## WORK TO COMPLETE
The lines to copy are those with "beside" in them. Pull each one from the entries below.

## SOURCE MATERIAL
========

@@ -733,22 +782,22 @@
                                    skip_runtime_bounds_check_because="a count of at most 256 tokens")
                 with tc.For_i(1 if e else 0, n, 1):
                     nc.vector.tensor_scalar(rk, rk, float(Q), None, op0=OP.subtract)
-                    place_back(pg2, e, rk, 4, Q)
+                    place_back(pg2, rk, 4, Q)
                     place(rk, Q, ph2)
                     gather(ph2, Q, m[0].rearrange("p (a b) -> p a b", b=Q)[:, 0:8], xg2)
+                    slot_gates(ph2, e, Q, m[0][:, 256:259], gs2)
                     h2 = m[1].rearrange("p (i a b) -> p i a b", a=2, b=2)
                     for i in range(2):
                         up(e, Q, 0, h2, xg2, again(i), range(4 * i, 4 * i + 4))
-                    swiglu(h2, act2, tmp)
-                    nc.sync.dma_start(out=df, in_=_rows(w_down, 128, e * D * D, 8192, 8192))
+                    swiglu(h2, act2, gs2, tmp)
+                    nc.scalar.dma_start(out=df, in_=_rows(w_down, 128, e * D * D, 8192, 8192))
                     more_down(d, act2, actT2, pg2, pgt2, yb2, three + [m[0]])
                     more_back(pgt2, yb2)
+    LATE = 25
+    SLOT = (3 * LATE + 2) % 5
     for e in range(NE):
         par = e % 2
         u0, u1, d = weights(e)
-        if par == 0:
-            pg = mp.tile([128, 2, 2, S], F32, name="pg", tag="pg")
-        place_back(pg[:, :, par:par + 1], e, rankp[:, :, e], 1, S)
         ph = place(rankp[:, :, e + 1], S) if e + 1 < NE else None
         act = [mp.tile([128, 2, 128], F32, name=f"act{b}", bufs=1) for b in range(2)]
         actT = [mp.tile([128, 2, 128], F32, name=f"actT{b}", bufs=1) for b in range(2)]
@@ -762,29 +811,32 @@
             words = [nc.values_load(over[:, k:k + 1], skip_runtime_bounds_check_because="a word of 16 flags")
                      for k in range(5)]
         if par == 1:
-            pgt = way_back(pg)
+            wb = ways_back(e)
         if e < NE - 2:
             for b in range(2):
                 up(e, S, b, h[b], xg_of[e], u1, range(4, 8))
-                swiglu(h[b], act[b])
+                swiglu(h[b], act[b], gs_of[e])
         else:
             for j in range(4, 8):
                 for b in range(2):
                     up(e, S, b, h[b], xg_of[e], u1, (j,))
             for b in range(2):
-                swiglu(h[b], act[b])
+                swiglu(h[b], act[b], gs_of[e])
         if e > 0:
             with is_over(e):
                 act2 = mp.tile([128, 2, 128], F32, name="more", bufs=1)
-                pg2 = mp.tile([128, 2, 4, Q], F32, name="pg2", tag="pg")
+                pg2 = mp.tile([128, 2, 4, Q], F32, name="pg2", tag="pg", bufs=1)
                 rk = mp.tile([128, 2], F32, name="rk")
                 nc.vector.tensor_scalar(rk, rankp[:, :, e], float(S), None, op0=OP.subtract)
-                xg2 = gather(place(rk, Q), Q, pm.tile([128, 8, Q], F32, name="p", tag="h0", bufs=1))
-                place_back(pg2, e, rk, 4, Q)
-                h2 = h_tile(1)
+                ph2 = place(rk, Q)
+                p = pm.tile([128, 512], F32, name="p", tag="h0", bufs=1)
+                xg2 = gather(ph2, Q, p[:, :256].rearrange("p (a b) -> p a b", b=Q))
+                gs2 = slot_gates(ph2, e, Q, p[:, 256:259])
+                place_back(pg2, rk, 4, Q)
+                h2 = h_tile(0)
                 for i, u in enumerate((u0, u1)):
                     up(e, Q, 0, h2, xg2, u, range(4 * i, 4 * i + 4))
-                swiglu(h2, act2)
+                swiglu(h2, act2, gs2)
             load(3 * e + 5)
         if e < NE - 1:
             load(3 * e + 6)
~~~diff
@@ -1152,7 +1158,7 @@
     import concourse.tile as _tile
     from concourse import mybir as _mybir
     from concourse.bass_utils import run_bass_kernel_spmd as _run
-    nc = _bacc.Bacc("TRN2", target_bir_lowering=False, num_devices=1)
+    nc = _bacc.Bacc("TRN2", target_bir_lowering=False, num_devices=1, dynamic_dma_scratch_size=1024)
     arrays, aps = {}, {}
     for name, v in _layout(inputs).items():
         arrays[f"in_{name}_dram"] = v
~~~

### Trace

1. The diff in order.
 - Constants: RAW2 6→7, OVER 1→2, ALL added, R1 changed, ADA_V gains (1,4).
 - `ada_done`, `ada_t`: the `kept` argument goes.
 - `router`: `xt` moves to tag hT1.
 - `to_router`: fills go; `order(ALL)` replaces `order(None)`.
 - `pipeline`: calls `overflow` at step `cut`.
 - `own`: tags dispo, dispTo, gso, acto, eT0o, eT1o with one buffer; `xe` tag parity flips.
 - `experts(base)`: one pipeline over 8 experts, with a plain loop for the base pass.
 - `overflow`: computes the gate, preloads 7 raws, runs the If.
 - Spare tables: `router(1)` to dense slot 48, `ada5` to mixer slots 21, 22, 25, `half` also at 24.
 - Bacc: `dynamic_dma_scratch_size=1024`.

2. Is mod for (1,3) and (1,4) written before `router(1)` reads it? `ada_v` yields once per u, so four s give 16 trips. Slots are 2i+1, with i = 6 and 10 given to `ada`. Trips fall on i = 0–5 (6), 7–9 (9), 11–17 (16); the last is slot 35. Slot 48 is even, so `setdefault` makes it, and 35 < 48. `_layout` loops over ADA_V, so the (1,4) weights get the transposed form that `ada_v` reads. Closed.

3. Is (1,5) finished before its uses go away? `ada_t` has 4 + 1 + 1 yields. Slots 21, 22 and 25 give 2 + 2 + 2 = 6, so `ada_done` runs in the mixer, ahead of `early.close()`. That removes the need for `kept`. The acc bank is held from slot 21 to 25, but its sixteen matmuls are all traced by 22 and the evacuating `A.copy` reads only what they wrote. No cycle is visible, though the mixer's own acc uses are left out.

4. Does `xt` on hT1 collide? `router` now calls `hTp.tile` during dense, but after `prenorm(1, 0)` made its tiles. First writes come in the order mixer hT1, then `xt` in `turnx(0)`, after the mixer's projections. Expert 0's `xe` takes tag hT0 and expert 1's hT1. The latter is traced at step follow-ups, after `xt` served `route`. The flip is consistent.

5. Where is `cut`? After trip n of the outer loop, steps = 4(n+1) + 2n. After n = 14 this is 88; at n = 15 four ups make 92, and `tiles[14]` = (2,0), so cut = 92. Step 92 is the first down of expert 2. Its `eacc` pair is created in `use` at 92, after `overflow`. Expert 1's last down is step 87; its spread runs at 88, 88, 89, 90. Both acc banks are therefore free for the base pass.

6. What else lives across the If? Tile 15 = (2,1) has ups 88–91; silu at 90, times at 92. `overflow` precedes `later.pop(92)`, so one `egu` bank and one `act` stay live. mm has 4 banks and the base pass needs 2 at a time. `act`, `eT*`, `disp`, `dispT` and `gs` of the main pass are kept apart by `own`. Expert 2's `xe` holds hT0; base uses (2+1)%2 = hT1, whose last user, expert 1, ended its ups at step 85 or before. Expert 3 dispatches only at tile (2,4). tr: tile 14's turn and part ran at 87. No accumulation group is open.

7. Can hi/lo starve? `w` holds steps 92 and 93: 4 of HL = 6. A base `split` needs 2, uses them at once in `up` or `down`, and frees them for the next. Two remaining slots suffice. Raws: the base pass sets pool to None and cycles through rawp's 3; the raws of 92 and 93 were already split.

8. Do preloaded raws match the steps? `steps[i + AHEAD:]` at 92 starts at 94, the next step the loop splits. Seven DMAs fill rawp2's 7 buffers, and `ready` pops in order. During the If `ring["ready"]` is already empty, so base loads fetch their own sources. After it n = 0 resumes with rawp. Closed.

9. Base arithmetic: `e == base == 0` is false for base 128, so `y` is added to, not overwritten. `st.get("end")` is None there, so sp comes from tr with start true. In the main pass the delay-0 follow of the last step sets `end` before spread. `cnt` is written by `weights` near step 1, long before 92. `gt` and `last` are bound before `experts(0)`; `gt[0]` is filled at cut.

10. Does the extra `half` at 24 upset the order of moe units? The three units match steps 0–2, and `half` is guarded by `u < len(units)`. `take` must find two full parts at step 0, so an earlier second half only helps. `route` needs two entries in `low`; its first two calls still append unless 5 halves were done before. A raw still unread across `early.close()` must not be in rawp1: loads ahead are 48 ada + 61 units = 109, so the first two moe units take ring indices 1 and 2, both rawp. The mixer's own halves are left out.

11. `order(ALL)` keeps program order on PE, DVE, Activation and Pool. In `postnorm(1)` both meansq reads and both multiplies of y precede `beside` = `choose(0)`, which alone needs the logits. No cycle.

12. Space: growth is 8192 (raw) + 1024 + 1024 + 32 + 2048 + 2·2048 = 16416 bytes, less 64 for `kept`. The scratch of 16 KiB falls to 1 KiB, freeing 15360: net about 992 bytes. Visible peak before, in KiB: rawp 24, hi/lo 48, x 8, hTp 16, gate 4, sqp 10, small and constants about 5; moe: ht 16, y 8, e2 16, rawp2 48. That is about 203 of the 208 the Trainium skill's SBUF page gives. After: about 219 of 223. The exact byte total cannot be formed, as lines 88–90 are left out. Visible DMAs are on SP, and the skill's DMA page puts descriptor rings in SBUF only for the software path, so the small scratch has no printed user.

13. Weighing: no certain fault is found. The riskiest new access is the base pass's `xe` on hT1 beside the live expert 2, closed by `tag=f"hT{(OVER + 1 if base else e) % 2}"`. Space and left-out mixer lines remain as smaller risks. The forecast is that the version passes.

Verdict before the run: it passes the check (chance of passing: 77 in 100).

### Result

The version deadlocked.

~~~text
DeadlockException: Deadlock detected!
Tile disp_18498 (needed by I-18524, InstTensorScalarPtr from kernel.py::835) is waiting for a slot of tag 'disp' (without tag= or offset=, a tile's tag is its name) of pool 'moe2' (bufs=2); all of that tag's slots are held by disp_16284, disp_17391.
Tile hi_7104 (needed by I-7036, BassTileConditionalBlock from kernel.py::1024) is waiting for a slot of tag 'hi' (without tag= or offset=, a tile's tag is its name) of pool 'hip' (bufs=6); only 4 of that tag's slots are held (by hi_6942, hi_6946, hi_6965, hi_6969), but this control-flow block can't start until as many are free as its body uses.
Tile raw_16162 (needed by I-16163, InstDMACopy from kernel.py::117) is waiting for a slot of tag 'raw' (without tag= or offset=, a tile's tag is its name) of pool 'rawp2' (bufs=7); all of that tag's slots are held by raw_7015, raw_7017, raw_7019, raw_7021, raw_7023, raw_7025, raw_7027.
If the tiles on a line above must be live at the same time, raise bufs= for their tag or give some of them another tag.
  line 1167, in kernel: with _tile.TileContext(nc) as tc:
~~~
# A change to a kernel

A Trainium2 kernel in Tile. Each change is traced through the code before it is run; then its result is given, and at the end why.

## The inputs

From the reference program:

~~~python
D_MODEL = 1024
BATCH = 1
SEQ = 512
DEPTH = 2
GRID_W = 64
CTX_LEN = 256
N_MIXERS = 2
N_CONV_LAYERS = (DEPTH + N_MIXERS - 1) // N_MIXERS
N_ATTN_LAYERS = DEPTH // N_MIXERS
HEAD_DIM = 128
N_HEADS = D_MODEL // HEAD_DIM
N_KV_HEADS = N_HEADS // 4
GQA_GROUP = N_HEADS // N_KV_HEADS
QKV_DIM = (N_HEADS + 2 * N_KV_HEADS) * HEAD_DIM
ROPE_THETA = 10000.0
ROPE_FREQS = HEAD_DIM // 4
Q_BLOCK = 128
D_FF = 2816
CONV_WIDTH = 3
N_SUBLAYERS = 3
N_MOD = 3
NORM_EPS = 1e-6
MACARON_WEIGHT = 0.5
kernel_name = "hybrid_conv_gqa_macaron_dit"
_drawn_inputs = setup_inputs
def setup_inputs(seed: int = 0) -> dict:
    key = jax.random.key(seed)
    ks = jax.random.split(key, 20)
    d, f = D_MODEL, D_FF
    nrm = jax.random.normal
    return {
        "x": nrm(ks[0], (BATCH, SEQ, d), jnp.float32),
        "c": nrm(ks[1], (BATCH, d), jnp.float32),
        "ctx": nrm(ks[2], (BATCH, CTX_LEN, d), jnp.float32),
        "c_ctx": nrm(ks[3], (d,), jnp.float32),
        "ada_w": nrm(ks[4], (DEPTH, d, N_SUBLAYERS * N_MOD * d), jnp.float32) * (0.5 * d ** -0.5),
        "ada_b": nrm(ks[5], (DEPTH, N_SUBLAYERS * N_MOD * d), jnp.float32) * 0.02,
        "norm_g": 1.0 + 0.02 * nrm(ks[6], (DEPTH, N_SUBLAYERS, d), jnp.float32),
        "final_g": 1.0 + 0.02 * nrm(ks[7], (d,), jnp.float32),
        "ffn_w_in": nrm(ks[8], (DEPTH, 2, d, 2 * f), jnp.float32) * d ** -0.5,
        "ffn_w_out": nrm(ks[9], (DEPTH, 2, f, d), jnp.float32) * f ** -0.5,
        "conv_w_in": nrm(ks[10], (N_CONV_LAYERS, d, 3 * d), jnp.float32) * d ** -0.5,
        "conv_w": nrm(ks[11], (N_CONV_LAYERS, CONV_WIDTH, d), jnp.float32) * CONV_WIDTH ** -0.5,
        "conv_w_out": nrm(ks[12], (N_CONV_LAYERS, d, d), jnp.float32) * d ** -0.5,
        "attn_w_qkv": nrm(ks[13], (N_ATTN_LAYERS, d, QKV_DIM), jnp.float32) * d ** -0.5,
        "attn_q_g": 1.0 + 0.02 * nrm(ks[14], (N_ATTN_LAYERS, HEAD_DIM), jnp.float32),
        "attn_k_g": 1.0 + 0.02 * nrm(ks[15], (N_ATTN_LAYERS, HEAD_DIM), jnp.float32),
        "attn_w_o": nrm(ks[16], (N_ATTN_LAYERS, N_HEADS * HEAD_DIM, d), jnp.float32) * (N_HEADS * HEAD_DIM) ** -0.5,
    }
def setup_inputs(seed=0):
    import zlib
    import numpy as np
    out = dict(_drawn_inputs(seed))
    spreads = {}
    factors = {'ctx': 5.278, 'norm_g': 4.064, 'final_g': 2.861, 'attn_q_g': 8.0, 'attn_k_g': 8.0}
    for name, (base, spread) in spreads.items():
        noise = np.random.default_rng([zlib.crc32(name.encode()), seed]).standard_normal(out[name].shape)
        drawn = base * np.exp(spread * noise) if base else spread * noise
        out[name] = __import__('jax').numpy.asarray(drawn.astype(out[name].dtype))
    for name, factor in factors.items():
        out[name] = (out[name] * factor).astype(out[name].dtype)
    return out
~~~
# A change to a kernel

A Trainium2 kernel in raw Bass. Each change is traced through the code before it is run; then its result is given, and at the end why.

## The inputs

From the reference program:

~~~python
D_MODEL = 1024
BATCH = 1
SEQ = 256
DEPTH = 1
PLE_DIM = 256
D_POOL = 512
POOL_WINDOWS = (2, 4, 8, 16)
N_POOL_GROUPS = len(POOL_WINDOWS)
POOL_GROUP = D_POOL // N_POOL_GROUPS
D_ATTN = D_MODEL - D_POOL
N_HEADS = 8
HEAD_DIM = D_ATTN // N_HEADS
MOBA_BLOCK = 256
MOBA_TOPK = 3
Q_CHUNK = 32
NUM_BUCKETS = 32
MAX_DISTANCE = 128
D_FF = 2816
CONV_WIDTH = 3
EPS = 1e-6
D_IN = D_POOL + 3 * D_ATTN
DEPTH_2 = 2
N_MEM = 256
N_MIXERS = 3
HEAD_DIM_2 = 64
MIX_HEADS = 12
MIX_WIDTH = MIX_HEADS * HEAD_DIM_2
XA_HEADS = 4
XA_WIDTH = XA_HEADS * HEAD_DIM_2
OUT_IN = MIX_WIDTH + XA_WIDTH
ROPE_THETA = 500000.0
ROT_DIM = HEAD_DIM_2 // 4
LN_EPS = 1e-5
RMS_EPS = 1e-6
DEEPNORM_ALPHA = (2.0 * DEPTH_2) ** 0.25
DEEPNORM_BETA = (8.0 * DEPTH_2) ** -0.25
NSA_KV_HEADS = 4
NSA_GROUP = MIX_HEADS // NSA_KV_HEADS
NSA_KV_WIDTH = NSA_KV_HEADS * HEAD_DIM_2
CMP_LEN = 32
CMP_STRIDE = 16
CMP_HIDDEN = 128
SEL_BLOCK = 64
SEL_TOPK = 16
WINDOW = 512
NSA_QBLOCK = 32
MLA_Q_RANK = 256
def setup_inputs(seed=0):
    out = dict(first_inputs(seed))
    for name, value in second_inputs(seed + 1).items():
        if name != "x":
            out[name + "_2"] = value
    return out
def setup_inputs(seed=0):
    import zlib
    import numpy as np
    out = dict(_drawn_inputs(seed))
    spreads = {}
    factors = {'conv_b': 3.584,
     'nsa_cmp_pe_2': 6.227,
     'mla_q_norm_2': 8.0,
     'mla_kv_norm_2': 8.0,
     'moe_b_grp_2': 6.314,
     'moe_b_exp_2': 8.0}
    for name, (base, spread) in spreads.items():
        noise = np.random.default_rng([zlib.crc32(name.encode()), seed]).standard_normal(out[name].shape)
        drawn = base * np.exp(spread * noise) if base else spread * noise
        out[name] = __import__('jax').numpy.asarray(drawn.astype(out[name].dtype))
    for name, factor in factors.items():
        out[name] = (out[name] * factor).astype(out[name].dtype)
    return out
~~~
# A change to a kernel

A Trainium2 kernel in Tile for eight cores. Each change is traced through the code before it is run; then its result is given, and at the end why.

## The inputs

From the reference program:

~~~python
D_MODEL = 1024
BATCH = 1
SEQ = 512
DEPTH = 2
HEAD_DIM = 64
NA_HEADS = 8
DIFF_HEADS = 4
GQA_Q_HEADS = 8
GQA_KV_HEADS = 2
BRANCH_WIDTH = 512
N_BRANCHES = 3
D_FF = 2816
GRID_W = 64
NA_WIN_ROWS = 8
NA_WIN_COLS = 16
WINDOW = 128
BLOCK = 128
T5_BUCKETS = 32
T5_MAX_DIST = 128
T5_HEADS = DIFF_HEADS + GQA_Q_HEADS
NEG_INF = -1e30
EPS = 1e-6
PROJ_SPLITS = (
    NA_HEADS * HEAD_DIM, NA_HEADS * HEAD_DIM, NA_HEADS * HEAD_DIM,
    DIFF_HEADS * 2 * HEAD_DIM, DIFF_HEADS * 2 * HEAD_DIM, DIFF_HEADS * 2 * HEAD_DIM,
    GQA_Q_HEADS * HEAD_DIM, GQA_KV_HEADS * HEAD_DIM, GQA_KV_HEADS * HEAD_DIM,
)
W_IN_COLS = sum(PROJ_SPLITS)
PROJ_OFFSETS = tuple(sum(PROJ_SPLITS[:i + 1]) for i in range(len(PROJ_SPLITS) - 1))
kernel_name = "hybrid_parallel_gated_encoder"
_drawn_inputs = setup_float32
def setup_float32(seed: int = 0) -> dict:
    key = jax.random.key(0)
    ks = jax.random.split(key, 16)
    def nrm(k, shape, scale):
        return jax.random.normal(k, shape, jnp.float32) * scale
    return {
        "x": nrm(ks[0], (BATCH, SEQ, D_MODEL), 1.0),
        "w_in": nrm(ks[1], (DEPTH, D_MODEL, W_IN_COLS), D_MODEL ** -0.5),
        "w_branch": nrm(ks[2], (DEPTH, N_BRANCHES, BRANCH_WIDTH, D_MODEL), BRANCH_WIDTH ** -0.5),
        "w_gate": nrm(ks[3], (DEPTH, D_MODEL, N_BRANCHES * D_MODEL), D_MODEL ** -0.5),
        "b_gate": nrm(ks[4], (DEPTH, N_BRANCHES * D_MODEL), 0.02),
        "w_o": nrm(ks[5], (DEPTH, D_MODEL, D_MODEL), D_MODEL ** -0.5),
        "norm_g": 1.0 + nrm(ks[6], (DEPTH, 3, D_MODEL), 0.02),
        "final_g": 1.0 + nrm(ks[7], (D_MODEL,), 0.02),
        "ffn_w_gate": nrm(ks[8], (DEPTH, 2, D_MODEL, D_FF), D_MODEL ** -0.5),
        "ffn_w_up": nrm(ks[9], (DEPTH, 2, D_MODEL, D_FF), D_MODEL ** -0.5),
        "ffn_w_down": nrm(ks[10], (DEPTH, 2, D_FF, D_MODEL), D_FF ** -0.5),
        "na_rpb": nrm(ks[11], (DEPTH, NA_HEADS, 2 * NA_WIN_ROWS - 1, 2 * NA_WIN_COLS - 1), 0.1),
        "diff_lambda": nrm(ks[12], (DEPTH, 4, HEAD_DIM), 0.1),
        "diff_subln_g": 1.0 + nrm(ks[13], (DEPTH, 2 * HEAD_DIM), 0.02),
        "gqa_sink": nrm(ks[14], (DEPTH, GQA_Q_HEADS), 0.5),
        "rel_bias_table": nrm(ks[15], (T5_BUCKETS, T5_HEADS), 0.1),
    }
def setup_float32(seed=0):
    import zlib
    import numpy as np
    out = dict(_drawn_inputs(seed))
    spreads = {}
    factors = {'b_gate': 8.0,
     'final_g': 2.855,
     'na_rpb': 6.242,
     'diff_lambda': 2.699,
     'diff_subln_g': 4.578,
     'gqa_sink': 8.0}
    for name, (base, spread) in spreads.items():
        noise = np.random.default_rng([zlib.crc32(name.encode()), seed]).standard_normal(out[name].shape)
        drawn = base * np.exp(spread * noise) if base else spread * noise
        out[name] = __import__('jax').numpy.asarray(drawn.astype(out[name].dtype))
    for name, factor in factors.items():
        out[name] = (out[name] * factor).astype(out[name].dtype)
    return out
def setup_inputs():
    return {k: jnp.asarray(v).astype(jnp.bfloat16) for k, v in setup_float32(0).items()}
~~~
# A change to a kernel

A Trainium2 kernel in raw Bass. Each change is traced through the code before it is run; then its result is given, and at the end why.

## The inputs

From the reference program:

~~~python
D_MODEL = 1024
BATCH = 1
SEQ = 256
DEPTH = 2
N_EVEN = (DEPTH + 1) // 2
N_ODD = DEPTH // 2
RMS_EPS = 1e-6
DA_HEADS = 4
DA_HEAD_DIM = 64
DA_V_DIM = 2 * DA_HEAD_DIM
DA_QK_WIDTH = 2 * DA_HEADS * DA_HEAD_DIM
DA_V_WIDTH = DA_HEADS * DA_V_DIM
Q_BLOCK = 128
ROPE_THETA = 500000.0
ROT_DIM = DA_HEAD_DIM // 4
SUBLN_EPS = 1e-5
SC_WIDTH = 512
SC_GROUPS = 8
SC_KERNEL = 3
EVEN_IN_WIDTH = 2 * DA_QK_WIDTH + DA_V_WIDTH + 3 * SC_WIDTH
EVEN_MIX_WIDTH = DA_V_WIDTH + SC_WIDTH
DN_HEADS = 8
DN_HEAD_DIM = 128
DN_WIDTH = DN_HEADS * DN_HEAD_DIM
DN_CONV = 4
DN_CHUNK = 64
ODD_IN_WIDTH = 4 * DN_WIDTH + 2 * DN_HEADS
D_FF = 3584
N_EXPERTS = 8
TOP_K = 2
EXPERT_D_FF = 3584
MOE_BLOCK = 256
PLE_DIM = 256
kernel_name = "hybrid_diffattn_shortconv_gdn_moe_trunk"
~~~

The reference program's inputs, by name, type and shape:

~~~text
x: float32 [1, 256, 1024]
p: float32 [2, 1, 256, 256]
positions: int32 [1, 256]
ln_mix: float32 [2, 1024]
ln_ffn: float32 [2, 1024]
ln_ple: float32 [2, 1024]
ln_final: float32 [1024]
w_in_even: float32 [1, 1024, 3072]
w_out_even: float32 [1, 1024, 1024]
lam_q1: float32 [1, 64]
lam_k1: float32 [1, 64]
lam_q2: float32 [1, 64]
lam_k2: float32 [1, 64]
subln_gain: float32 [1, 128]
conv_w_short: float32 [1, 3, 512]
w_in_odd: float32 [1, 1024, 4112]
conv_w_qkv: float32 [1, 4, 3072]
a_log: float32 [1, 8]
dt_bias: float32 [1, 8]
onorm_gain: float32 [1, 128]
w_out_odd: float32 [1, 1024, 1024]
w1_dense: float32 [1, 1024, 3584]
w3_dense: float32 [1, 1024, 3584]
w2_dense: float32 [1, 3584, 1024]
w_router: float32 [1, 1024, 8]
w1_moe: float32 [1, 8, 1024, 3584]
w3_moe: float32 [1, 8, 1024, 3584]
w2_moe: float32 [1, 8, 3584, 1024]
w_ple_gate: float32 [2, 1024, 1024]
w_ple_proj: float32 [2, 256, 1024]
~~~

========

## RESULT OF THE EXERCISE
11. `order(ALL)` keeps program order on PE, DVE, Activation and Pool. In `postnorm(1)` both meansq reads and both multiplies of y precede `beside` = `choose(0)`, which alone needs the logits. No cycle.
13. Weighing: no certain fault is found. The riskiest new access is the base pass's `xe` on hT1 beside the live expert 2, closed by `tag=f"hT{(OVER + 1 if base else e) % 2}"`. Space and left-out mixer lines remain as smaller risks. The forecast is that the version passes.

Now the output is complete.